_TASK GOAL_:
Write each line again exactly as it is, from the opening line of the records below through the one containing "return tp.tile([128, T], dt, name=n)", and add nothing.

= = = = = = =

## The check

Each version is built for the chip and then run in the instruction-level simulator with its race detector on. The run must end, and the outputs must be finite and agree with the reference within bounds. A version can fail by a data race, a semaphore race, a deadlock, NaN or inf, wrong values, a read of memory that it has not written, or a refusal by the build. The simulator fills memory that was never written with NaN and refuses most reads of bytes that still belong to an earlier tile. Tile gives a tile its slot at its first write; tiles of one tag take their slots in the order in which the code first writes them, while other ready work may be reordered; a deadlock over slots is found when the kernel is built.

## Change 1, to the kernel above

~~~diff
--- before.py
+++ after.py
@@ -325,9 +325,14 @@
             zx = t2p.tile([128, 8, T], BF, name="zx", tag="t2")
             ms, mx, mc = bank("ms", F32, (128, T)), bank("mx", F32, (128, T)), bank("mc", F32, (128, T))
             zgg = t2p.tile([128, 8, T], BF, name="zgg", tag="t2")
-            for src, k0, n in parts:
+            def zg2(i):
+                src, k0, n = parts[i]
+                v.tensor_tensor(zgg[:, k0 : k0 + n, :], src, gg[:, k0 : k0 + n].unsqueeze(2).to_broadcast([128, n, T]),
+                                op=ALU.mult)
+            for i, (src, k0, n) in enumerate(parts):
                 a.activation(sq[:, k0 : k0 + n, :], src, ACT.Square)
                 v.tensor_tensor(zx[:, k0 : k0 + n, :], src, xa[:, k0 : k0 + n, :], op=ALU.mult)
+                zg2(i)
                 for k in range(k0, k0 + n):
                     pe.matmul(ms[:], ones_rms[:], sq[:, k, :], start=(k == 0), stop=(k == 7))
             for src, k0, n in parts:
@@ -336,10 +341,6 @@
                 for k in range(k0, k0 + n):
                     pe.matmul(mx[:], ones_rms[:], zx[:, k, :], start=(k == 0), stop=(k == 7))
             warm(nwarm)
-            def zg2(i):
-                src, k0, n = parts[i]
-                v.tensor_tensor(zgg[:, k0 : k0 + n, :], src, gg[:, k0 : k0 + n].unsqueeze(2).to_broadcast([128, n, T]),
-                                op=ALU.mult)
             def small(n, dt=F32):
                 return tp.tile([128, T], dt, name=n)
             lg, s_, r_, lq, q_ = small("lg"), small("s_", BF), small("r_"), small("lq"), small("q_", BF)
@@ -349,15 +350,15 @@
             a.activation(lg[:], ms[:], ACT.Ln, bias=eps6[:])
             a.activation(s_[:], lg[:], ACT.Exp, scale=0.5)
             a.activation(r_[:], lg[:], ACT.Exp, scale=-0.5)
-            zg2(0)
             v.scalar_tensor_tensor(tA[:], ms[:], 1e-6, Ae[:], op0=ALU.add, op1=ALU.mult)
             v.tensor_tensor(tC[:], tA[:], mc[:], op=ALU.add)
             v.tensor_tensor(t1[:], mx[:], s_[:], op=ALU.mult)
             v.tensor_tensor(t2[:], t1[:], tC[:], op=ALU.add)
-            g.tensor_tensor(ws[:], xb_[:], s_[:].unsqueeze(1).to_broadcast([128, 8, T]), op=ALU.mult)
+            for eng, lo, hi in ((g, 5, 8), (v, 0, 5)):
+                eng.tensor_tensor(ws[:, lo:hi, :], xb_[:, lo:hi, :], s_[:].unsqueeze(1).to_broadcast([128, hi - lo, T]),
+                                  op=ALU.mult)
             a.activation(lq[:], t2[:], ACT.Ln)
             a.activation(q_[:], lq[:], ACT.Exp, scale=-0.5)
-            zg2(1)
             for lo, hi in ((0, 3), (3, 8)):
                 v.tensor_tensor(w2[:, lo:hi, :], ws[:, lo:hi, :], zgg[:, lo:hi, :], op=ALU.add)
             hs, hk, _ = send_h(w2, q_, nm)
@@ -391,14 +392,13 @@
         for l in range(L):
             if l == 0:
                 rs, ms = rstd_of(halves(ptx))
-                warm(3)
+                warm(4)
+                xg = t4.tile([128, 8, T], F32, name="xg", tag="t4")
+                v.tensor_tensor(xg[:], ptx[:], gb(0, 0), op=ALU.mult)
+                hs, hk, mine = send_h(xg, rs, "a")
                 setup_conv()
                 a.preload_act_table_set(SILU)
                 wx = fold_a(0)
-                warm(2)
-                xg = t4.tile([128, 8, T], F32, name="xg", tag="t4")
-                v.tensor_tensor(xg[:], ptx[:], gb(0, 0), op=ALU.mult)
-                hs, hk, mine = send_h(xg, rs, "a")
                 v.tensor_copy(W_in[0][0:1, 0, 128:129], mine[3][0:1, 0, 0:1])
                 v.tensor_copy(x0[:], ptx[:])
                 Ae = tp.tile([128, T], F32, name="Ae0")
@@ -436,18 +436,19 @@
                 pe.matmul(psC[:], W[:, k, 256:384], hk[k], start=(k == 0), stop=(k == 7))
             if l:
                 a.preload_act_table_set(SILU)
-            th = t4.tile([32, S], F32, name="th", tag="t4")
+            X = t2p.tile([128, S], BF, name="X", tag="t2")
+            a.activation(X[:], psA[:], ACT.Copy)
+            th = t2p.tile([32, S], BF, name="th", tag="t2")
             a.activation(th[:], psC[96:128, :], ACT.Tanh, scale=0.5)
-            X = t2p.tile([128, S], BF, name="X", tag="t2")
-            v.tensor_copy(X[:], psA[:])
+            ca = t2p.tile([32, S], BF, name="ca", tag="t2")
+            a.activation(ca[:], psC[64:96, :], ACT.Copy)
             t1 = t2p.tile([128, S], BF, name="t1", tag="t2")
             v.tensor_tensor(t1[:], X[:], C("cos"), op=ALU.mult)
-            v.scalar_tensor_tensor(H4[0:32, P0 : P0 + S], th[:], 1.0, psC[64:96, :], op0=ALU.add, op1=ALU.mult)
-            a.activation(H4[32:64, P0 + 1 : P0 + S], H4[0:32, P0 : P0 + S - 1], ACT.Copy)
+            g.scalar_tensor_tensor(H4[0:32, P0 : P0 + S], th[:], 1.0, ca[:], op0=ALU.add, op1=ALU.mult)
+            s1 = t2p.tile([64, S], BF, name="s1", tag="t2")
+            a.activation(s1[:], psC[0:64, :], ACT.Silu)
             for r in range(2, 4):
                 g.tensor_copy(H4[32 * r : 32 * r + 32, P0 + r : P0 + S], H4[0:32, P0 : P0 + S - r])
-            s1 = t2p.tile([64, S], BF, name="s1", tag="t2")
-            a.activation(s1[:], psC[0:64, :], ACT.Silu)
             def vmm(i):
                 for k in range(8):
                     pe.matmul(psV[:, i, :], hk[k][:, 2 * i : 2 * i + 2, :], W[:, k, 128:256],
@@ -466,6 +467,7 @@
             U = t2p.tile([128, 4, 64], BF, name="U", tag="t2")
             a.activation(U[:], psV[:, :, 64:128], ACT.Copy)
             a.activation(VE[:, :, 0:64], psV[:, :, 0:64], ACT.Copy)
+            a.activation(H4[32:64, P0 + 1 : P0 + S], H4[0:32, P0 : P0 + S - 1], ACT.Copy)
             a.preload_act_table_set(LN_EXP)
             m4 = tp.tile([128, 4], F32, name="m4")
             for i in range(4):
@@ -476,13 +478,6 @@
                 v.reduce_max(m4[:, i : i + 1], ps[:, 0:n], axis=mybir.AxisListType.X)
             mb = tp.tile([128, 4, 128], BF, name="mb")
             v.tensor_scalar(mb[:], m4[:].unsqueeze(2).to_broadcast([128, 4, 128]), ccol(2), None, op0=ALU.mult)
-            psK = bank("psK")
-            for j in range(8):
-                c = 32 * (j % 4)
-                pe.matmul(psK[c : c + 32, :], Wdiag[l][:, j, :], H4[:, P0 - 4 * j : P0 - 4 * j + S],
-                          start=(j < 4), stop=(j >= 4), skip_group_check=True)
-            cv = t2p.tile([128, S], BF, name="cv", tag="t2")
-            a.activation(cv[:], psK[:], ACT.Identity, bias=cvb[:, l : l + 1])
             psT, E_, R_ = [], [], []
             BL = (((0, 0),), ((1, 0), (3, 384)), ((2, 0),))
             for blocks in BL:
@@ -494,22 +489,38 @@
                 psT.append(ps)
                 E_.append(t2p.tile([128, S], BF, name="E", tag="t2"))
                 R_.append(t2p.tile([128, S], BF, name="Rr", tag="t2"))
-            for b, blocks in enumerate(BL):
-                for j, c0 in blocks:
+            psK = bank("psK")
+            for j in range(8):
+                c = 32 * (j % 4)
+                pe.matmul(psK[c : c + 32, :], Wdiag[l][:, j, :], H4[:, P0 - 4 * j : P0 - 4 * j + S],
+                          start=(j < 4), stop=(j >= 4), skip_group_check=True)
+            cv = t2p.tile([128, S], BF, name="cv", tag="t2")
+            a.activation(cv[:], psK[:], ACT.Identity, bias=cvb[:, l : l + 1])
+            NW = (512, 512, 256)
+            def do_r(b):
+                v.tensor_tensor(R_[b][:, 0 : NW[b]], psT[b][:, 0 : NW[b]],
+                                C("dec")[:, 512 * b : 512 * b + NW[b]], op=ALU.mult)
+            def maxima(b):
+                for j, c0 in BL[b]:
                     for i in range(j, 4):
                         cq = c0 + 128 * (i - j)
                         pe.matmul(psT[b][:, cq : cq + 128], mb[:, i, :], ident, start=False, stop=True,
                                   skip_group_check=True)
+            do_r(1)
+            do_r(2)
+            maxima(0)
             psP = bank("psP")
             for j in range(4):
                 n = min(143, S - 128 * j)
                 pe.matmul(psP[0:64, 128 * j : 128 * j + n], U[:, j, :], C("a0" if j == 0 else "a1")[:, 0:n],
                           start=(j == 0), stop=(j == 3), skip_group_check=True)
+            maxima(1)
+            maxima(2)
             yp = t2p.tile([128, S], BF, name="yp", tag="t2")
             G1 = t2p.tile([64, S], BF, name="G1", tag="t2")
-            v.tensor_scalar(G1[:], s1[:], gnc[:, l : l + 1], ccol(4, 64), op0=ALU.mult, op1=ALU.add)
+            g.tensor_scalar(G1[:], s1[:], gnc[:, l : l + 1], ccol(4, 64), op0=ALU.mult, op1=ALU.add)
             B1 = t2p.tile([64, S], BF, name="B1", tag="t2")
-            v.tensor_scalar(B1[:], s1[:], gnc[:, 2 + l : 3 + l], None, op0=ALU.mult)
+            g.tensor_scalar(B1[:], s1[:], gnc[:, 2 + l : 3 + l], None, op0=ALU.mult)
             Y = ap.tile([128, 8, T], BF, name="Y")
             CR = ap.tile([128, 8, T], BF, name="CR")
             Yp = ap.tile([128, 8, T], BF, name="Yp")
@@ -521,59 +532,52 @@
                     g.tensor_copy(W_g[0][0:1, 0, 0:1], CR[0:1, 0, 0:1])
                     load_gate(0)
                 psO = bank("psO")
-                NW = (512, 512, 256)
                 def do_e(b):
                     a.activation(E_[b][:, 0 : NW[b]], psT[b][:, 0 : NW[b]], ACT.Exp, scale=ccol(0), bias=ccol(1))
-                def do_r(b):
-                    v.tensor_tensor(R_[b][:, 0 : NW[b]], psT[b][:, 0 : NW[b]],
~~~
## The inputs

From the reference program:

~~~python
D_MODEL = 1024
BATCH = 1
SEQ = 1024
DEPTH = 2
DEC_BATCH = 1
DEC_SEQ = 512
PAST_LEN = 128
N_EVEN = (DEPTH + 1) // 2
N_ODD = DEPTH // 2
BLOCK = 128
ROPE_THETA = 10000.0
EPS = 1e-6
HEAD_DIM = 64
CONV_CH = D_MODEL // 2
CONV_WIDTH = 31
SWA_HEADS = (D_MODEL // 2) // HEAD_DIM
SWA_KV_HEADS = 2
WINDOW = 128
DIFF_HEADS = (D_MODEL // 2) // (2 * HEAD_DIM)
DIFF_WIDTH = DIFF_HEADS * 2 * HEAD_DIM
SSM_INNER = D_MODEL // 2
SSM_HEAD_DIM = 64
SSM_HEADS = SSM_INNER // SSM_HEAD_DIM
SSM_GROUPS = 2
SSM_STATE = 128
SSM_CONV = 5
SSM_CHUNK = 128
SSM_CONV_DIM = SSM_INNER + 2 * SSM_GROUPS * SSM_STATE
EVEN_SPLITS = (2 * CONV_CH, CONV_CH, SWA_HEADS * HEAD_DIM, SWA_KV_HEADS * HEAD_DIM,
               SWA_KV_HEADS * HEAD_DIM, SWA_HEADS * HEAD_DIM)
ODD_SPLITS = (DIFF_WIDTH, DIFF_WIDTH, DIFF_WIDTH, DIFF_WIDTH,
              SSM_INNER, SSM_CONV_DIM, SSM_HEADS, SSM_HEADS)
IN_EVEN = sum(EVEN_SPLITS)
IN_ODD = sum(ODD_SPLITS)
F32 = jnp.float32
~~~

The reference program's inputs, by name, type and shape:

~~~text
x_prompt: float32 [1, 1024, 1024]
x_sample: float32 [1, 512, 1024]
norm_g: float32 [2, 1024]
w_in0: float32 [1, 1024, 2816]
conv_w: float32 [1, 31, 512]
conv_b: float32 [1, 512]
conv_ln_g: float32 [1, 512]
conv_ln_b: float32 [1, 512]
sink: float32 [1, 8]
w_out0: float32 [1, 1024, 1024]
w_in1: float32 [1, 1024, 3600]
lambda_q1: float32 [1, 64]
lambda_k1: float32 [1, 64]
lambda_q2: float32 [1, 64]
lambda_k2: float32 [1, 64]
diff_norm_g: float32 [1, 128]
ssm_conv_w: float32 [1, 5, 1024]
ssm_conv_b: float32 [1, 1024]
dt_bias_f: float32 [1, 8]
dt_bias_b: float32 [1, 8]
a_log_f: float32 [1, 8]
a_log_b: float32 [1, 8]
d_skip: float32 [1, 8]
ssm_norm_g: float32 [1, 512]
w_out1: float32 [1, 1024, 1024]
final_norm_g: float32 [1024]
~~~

= = = = = = =

_WRITTEN SOLUTION_:
## The check

Each version is built for the chip and then run in the instruction-level simulator with its race detector on. The run must end, and the outputs must be finite and agree with the reference within bounds. A version can fail by a data race, a semaphore race, a deadlock, NaN or inf, wrong values, a read of memory that it has not written, or a refusal by the build. The simulator fills memory that was never written with NaN and refuses most reads of bytes that still belong to an earlier tile. Tile gives a tile its slot at its first write; tiles of one tag take their slots in the order in which the code first writes them, while other ready work may be reordered; a deadlock over slots is found when the kernel is built.

## Change 1, to the kernel above

~~~diff
--- before.py
+++ after.py
@@ -325,9 +325,14 @@
             zx = t2p.tile([128, 8, T], BF, name="zx", tag="t2")
             ms, mx, mc = bank("ms", F32, (128, T)), bank("mx", F32, (128, T)), bank("mc", F32, (128, T))
             zgg = t2p.tile([128, 8, T], BF, name="zgg", tag="t2")
-            for src, k0, n in parts:
+            def zg2(i):
+                src, k0, n = parts[i]
+                v.tensor_tensor(zgg[:, k0 : k0 + n, :], src, gg[:, k0 : k0 + n].unsqueeze(2).to_broadcast([128, n, T]),
+                                op=ALU.mult)
+            for i, (src, k0, n) in enumerate(parts):
                 a.activation(sq[:, k0 : k0 + n, :], src, ACT.Square)
                 v.tensor_tensor(zx[:, k0 : k0 + n, :], src, xa[:, k0 : k0 + n, :], op=ALU.mult)
+                zg2(i)
                 for k in range(k0, k0 + n):
                     pe.matmul(ms[:], ones_rms[:], sq[:, k, :], start=(k == 0), stop=(k == 7))
             for src, k0, n in parts:
@@ -336,10 +341,6 @@
                 for k in range(k0, k0 + n):
                     pe.matmul(mx[:], ones_rms[:], zx[:, k, :], start=(k == 0), stop=(k == 7))
             warm(nwarm)
-            def zg2(i):
-                src, k0, n = parts[i]
-                v.tensor_tensor(zgg[:, k0 : k0 + n, :], src, gg[:, k0 : k0 + n].unsqueeze(2).to_broadcast([128, n, T]),
-                                op=ALU.mult)
             def small(n, dt=F32):
                 return tp.tile([128, T], dt, name=n)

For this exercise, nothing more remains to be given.